* **WHAT THE TASK REQUIRES**
In the listing below, find each line holding "becomes" and copy it.

··········

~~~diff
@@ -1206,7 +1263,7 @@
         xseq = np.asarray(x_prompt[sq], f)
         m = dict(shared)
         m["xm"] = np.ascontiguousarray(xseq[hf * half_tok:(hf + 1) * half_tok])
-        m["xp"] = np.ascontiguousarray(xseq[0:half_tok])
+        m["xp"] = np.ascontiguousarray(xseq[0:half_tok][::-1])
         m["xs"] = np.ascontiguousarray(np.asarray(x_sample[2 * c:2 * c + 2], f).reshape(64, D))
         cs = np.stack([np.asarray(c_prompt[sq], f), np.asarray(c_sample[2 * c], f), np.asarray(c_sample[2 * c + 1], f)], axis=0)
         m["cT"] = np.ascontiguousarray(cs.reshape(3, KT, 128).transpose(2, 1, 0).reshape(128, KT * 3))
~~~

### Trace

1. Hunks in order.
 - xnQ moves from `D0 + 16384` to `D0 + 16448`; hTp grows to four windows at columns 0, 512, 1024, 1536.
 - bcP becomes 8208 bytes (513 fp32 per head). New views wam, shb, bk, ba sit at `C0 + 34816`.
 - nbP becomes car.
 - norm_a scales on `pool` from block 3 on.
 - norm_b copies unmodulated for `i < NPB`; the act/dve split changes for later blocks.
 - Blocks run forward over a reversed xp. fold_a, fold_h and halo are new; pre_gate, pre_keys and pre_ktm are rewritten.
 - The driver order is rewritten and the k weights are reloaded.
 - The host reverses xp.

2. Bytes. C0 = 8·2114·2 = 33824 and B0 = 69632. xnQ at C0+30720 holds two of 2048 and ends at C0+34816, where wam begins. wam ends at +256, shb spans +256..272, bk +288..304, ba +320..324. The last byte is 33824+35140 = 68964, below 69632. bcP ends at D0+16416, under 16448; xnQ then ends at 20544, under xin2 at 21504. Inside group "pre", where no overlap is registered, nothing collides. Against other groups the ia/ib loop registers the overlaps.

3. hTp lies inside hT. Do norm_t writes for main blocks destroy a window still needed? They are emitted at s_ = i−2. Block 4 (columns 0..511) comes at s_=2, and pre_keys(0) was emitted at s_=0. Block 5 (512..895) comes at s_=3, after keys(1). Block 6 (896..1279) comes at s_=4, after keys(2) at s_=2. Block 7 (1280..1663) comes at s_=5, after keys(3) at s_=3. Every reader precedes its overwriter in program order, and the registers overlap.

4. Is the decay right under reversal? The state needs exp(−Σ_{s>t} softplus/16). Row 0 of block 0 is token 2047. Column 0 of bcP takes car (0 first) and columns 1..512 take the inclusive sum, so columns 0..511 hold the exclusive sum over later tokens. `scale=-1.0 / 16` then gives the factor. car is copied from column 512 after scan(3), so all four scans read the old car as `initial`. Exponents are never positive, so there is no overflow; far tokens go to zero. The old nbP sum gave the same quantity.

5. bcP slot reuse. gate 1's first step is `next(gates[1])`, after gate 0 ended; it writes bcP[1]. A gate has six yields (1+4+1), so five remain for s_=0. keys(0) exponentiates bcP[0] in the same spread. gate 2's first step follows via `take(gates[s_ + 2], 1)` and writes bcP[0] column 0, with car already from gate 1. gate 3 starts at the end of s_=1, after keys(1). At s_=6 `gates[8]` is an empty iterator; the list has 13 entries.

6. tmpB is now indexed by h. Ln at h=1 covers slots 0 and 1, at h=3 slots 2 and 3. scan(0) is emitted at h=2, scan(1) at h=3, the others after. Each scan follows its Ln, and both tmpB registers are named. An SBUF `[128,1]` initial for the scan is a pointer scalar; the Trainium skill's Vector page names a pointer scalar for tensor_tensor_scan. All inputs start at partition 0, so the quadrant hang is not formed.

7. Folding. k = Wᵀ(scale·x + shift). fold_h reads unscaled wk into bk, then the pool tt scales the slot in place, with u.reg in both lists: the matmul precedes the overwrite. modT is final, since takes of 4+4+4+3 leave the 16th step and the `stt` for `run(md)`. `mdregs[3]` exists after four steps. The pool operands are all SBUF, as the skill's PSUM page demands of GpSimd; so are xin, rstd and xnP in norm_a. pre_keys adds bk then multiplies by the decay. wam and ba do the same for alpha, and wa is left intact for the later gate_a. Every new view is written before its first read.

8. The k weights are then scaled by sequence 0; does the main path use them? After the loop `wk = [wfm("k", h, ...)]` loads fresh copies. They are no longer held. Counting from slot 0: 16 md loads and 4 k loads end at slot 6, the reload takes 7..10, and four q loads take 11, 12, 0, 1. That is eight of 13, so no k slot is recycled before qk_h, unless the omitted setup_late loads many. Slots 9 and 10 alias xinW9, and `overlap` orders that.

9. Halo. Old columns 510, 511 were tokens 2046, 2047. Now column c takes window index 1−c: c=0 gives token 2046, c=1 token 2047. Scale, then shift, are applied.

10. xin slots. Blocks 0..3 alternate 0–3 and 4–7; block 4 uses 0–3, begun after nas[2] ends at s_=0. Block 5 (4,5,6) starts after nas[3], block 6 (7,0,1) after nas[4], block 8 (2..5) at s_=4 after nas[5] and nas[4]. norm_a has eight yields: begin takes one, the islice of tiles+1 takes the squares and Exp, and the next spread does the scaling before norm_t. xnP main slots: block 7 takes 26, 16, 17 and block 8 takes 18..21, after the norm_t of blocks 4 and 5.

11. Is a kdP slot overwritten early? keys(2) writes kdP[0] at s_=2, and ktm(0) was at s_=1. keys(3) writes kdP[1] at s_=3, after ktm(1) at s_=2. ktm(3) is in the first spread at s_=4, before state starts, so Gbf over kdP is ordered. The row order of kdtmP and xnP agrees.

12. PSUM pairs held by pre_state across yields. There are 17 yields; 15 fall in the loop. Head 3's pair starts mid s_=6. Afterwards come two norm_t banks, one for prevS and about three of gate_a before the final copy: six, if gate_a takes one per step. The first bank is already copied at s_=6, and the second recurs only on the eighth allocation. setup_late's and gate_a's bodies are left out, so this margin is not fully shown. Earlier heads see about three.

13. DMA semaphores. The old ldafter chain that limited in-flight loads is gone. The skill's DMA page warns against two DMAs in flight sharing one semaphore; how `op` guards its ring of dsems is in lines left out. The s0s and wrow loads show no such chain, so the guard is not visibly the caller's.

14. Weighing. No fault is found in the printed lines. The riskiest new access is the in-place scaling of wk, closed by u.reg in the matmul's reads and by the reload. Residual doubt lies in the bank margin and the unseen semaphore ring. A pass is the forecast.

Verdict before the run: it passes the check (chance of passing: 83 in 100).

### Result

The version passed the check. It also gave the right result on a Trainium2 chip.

··········

* **ANSWER TO THE PROBLEM**
 - bcP becomes 8208 bytes (513 fp32 per head). New views wam, shb, bk, ba sit at `C0 + 34816`.
 - nbP becomes car.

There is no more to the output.